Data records
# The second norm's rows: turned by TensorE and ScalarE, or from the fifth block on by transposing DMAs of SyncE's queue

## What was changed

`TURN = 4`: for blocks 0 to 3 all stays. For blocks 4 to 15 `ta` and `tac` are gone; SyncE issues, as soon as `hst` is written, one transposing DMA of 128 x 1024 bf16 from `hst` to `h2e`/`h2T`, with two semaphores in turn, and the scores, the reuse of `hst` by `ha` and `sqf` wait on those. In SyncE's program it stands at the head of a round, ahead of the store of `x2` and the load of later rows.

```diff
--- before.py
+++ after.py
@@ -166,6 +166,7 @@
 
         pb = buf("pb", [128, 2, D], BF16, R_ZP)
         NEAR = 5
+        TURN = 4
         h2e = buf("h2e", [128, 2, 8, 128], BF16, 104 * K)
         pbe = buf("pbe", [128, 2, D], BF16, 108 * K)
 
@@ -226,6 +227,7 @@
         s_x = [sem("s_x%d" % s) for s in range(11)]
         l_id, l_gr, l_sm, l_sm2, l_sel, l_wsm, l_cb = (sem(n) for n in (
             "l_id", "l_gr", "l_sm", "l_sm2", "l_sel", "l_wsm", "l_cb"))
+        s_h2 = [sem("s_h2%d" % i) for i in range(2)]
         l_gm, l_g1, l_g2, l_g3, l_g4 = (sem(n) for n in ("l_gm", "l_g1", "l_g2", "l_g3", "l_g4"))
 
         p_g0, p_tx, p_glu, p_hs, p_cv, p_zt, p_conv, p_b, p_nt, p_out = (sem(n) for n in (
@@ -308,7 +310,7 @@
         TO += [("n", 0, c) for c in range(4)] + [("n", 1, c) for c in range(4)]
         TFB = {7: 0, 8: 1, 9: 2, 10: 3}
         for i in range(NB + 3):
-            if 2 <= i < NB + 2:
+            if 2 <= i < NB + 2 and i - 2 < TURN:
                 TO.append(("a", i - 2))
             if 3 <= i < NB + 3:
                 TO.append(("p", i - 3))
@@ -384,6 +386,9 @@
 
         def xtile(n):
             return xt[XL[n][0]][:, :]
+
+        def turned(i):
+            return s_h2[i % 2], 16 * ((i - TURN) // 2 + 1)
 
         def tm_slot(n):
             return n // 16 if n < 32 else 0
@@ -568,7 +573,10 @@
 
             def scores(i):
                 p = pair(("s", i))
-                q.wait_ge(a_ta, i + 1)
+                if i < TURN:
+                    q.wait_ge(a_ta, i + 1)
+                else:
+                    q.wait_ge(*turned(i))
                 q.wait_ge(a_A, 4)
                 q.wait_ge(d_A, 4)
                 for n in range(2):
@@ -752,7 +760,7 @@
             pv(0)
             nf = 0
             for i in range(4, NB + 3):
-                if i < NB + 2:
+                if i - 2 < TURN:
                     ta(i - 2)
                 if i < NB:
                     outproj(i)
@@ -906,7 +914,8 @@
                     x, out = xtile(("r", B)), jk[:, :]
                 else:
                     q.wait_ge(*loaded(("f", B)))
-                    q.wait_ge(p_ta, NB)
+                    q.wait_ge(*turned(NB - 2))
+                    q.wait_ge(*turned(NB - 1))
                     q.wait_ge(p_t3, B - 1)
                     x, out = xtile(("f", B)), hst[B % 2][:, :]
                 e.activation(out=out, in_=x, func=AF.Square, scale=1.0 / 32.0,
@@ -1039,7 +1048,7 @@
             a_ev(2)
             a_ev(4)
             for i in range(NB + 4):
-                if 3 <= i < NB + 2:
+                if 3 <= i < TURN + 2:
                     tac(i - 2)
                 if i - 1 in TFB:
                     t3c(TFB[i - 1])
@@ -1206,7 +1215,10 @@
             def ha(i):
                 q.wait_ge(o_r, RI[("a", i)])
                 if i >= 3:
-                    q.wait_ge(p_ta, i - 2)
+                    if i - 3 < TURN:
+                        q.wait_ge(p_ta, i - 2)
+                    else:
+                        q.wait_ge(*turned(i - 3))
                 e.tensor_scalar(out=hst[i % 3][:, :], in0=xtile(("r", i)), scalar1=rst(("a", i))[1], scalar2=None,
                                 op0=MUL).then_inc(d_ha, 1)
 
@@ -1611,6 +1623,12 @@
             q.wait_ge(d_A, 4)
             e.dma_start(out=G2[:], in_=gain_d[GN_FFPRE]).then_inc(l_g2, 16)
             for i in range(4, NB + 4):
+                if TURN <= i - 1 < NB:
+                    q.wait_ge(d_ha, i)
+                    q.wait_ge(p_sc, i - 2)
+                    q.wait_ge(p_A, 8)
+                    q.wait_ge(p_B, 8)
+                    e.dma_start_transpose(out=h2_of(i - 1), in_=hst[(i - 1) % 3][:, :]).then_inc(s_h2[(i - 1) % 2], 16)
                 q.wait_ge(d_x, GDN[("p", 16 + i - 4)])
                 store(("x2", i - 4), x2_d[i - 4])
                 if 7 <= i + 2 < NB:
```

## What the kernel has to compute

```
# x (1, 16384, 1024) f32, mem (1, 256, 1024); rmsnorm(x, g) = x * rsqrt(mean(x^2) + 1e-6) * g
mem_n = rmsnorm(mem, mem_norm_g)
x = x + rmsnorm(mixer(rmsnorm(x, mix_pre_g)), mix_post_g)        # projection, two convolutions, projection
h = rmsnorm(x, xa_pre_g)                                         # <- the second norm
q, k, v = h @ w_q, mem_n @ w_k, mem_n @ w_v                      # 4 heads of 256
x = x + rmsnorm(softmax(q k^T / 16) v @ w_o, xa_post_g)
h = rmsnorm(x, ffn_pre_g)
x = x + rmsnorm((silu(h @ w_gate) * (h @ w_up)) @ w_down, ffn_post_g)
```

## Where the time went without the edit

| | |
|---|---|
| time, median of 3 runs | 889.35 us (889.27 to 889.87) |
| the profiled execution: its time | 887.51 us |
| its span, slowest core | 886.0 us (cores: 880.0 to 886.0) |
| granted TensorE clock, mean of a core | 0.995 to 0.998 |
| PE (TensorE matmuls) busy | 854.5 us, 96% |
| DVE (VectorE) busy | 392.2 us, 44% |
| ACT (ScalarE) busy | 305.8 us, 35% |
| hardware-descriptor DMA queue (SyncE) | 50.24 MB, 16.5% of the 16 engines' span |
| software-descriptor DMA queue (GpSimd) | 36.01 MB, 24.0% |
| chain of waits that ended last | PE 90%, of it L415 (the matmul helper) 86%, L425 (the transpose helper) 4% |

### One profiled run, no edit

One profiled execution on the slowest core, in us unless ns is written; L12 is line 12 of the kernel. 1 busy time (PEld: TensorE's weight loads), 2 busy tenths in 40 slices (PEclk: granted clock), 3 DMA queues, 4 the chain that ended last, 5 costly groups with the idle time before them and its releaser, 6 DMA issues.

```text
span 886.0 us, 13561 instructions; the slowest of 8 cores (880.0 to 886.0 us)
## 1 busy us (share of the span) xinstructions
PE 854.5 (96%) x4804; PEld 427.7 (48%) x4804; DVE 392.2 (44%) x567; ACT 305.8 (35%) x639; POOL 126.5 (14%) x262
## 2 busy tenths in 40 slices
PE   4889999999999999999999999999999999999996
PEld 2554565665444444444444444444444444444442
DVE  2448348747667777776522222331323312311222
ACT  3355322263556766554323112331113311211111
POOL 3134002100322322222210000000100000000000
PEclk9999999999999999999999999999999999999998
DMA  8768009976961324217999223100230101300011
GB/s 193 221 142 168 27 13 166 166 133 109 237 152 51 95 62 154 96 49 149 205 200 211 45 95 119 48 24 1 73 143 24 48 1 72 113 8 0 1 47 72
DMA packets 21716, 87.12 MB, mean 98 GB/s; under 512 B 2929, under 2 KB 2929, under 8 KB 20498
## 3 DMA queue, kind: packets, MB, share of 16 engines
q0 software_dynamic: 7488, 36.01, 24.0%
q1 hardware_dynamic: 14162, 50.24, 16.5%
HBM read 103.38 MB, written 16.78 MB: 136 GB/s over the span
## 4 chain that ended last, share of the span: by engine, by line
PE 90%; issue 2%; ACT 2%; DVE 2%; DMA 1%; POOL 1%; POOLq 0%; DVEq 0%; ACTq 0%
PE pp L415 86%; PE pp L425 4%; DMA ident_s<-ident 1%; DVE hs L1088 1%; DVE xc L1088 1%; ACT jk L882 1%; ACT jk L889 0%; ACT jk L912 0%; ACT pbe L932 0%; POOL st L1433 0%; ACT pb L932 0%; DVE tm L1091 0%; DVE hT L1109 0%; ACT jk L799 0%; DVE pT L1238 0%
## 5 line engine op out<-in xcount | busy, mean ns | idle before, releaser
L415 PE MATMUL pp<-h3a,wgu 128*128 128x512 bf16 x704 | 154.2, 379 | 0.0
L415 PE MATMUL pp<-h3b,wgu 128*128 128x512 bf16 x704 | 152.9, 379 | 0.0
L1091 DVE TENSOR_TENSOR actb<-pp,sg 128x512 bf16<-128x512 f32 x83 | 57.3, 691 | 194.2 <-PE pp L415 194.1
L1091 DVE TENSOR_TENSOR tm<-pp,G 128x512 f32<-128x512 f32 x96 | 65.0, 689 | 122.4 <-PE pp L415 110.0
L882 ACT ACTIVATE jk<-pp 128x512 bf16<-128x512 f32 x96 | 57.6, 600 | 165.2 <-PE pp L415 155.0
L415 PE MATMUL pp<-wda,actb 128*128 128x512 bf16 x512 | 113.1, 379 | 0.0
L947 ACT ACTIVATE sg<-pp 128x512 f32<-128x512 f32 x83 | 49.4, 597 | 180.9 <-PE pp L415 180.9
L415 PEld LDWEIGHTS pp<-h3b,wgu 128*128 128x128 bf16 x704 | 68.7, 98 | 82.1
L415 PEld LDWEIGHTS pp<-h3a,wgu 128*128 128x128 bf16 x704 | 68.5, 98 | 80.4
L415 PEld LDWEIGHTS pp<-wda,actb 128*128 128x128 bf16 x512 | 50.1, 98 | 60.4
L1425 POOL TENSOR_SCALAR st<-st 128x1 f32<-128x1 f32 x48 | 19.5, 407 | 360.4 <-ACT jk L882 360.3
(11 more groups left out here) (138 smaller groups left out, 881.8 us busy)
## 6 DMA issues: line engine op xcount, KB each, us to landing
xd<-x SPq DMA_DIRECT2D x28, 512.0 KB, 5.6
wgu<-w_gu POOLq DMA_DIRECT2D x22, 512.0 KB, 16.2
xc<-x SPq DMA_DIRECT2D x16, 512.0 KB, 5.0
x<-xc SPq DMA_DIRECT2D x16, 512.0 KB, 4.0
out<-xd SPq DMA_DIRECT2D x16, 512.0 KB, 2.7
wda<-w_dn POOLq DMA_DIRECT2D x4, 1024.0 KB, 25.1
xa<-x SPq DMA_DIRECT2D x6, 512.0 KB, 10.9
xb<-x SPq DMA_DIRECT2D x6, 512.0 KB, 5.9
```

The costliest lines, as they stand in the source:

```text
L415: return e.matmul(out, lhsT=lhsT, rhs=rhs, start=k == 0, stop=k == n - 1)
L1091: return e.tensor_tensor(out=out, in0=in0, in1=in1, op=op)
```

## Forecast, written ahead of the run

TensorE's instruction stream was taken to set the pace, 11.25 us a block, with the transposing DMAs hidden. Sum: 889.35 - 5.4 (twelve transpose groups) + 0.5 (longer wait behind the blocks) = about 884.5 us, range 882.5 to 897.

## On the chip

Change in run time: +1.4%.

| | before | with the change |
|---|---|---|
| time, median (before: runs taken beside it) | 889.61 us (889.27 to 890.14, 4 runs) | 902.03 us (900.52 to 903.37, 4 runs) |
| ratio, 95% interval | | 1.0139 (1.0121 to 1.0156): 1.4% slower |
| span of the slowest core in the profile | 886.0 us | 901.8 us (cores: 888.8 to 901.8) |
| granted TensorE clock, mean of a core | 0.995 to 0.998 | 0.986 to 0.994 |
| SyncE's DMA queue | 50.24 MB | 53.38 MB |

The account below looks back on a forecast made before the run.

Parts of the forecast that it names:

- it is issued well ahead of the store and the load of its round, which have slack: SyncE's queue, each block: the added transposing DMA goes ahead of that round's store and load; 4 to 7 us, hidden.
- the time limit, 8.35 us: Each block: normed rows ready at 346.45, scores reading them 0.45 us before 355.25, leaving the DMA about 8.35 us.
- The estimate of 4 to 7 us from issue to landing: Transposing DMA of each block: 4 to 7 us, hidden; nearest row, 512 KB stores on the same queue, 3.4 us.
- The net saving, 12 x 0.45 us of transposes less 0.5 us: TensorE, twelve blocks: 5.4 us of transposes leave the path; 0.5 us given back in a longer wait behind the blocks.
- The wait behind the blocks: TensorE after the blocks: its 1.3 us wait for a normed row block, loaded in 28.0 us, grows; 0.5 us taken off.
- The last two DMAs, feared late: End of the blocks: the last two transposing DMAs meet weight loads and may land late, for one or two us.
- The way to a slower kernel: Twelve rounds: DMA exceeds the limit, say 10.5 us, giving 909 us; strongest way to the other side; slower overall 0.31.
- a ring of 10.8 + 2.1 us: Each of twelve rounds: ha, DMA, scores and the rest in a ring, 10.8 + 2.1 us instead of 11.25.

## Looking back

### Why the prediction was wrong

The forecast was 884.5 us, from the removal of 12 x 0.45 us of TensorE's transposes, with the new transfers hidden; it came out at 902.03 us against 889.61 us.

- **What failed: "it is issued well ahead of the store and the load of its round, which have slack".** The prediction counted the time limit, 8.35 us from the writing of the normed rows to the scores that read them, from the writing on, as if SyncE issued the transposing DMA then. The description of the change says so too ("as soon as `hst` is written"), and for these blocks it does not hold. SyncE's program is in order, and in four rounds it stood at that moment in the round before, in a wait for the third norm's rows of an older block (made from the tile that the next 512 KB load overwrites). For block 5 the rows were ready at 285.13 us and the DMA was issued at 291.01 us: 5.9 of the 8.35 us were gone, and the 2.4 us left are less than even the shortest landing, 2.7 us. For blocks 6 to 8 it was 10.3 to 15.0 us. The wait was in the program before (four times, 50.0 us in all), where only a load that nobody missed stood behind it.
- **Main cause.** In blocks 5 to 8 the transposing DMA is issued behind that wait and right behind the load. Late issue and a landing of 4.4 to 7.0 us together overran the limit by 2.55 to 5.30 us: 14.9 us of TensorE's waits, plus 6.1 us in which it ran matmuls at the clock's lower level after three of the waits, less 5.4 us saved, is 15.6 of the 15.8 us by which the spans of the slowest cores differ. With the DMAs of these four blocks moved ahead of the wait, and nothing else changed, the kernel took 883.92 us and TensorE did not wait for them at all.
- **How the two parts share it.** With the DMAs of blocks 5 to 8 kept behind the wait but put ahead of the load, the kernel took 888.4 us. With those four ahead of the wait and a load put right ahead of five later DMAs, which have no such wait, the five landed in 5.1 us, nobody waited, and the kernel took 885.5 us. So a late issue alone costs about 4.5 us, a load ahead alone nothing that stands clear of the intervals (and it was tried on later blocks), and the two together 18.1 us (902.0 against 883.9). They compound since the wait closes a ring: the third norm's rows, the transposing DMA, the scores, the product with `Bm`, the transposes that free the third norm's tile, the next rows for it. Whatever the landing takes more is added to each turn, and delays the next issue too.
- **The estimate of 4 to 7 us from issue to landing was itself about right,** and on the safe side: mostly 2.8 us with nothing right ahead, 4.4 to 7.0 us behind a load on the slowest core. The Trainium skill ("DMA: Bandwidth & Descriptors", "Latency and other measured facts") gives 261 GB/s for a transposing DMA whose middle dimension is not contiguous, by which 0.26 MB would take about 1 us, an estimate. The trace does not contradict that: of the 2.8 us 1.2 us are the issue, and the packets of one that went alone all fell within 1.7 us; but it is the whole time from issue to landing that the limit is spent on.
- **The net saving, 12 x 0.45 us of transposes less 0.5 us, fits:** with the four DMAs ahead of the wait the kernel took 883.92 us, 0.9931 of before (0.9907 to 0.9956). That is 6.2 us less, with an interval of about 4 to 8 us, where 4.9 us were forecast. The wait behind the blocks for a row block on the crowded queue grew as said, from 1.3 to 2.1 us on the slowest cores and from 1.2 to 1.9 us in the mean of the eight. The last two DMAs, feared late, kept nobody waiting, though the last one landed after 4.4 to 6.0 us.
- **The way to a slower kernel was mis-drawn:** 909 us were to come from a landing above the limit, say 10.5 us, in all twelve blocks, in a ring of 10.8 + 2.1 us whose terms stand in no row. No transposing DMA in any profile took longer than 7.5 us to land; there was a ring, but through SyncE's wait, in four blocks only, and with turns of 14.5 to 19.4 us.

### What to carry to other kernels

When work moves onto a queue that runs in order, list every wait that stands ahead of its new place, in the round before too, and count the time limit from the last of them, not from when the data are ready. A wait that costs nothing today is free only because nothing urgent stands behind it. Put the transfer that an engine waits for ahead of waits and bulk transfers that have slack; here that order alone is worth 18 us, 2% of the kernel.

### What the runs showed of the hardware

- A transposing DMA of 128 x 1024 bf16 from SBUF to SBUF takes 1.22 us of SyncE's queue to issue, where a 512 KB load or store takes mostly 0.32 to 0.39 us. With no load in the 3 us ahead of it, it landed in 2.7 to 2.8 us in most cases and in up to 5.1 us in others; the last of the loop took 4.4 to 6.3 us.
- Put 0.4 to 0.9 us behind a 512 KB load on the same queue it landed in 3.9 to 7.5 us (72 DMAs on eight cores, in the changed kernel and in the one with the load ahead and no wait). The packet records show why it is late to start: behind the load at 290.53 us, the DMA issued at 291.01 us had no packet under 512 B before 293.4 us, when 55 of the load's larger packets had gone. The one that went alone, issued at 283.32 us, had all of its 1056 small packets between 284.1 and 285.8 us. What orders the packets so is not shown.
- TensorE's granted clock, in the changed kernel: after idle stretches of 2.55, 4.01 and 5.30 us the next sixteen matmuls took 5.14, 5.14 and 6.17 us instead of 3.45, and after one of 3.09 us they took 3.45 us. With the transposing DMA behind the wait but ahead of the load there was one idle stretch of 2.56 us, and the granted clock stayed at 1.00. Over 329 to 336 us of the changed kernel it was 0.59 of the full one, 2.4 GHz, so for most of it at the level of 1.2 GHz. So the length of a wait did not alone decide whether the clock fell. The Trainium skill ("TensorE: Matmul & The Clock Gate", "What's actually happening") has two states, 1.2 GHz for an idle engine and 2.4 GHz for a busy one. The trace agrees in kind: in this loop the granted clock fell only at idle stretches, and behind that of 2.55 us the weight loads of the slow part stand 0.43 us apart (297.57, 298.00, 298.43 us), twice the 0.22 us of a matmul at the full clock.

**Assignment**
The string "ScalarE" marks the lines to copy; report each of them from the data above.

**Output**
# The second norm's rows: turned by TensorE and ScalarE, or from the fifth block on by transposing DMAs of SyncE's queue
| ACT (ScalarE) busy | 305.8 us, 35% |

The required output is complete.